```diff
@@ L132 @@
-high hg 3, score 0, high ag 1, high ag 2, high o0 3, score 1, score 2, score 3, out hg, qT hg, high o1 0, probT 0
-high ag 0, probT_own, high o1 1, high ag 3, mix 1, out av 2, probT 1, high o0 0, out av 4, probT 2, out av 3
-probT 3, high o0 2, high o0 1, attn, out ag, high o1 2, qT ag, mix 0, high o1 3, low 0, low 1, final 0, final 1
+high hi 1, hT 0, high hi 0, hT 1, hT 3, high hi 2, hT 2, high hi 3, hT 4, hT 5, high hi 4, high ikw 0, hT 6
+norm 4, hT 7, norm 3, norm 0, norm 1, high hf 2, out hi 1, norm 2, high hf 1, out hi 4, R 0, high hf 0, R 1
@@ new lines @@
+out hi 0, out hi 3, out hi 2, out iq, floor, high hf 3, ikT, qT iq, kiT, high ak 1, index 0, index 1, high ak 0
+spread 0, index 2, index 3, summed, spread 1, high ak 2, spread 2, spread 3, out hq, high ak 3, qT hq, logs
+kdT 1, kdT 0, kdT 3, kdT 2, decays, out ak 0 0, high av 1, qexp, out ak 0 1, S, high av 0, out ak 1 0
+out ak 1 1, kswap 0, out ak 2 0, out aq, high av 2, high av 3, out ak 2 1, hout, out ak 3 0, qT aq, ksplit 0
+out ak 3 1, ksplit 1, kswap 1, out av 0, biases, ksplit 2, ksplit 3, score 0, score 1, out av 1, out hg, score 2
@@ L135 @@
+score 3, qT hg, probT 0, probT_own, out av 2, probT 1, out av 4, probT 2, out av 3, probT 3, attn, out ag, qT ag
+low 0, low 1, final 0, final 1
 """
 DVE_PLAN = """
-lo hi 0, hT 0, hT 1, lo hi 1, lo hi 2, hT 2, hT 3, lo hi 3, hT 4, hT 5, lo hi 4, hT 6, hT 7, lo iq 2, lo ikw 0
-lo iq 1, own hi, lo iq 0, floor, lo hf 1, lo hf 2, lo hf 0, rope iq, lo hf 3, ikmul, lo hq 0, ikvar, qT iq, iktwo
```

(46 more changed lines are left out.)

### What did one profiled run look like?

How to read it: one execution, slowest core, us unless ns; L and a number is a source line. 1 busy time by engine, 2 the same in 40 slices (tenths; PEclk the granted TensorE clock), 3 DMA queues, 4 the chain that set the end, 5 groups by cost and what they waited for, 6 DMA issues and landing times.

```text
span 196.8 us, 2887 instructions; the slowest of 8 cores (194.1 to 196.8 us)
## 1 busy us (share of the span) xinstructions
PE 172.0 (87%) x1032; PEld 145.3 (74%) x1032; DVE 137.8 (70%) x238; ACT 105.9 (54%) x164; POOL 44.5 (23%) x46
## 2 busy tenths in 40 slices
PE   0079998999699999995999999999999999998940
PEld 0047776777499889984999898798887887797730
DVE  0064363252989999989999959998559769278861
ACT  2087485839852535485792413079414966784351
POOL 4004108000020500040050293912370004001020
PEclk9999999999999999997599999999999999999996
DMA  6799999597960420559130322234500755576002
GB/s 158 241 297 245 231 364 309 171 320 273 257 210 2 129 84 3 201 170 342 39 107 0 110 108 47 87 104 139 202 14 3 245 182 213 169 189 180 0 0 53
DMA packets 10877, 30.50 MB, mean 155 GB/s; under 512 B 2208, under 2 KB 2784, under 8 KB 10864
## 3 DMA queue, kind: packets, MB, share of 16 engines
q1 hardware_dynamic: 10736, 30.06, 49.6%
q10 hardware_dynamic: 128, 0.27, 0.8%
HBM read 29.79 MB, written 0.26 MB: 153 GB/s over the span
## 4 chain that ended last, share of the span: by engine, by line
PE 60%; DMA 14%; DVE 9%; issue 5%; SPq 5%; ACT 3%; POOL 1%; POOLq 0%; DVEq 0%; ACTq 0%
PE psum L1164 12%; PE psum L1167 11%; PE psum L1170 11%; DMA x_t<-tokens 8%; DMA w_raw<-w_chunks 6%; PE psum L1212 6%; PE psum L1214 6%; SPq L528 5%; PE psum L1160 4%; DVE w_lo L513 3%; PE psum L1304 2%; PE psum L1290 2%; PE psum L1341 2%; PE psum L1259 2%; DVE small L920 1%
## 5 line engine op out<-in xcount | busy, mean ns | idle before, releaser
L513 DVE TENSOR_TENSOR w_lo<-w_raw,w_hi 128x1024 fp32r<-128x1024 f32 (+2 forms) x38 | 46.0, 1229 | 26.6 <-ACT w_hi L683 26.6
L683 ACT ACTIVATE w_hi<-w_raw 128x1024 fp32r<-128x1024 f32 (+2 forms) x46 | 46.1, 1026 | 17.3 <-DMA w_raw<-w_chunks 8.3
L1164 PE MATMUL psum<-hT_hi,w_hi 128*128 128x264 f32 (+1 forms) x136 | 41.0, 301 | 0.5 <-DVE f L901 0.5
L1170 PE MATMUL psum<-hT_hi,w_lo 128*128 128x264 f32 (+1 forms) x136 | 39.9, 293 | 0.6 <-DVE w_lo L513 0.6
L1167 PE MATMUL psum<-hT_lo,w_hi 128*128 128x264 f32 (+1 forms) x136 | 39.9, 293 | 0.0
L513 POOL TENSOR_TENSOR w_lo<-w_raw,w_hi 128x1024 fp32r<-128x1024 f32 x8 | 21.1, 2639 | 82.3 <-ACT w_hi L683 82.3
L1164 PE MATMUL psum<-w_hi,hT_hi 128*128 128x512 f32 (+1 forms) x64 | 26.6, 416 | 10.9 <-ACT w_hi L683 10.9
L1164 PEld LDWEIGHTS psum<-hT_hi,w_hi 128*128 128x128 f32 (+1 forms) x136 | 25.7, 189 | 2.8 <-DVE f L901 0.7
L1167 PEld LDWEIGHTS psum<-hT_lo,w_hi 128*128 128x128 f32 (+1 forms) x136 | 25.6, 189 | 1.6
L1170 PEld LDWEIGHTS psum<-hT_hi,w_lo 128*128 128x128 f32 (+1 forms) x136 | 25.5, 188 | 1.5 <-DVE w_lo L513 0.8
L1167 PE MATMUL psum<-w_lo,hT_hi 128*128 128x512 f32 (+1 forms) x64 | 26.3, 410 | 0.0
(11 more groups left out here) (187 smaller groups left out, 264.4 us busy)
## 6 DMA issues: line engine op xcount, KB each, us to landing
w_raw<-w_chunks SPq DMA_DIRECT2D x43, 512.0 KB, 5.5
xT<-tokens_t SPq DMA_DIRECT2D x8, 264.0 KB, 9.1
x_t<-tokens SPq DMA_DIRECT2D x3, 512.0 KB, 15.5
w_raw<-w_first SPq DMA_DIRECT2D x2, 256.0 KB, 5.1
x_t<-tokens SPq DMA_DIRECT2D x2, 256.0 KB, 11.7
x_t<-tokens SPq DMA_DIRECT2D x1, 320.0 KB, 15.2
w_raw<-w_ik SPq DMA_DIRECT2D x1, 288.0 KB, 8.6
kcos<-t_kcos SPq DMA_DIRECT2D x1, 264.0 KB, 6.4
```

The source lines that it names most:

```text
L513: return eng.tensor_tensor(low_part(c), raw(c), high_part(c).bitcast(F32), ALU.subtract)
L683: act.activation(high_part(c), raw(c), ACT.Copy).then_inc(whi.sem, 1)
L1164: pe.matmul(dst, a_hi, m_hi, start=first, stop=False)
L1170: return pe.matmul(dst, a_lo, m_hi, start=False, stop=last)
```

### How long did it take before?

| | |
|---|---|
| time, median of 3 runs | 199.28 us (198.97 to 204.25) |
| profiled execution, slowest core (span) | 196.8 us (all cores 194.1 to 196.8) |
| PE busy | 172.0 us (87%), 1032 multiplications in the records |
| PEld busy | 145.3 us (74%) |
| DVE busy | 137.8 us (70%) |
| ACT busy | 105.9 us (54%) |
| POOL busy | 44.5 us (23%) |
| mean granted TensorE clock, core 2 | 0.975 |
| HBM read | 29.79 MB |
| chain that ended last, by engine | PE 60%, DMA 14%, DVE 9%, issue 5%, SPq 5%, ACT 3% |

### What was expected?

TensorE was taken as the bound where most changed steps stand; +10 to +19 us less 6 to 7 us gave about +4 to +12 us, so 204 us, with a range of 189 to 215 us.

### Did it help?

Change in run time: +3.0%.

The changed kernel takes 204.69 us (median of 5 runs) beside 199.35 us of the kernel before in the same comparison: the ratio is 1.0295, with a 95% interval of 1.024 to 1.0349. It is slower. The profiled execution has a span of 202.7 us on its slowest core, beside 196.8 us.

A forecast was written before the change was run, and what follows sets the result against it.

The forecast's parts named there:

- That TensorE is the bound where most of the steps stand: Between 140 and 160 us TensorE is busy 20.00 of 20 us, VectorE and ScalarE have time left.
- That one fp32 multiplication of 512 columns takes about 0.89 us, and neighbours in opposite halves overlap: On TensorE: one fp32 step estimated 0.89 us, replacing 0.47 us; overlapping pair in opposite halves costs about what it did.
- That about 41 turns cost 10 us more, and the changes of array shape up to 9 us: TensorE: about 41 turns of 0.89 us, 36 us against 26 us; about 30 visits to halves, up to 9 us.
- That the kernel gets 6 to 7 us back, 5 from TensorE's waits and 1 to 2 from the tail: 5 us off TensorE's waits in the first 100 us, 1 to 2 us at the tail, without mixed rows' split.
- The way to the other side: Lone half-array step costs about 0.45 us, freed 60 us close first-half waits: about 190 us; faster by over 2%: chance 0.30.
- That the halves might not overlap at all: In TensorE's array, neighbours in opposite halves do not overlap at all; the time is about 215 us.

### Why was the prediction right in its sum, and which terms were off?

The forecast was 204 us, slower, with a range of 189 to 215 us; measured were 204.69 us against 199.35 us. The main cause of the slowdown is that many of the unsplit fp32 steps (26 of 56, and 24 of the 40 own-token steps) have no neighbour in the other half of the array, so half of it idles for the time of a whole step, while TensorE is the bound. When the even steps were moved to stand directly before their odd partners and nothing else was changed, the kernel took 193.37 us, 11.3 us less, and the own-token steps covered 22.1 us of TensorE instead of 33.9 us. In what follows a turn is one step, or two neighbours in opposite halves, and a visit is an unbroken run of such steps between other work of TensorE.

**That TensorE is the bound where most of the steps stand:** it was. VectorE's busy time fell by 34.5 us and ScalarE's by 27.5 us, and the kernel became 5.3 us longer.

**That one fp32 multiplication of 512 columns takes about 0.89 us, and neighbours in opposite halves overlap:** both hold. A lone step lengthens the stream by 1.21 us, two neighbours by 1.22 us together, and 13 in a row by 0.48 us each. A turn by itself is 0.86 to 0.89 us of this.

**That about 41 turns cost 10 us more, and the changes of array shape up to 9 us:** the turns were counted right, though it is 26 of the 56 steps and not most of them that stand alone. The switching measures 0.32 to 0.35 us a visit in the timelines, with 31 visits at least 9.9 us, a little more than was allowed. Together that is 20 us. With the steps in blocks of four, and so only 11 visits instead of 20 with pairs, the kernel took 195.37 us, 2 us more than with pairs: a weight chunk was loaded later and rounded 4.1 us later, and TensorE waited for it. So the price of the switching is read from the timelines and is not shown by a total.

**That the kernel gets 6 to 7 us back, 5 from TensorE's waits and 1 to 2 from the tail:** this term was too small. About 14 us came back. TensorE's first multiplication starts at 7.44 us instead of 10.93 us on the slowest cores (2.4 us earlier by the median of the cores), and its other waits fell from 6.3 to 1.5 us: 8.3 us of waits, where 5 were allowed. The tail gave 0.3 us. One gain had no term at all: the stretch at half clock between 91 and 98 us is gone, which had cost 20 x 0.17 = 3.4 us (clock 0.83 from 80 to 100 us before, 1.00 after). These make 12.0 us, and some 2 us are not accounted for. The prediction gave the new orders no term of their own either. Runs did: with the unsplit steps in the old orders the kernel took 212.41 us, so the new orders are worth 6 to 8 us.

### Exercise instructions
Whichever lines of the records above hold the word "profiled" should all be copied out.

### Exercise solution
### What did one profiled run look like?
| profiled execution, slowest core (span) | 196.8 us (all cores 194.1 to 196.8) |
The changed kernel takes 204.69 us (median of 5 runs) beside 199.35 us of the kernel before in the same comparison: the ratio is 1.0295, with a 95% interval of 1.024 to 1.0349. It is slower. The profiled execution has a span of 202.7 us on its slowest core, beside 196.8 us.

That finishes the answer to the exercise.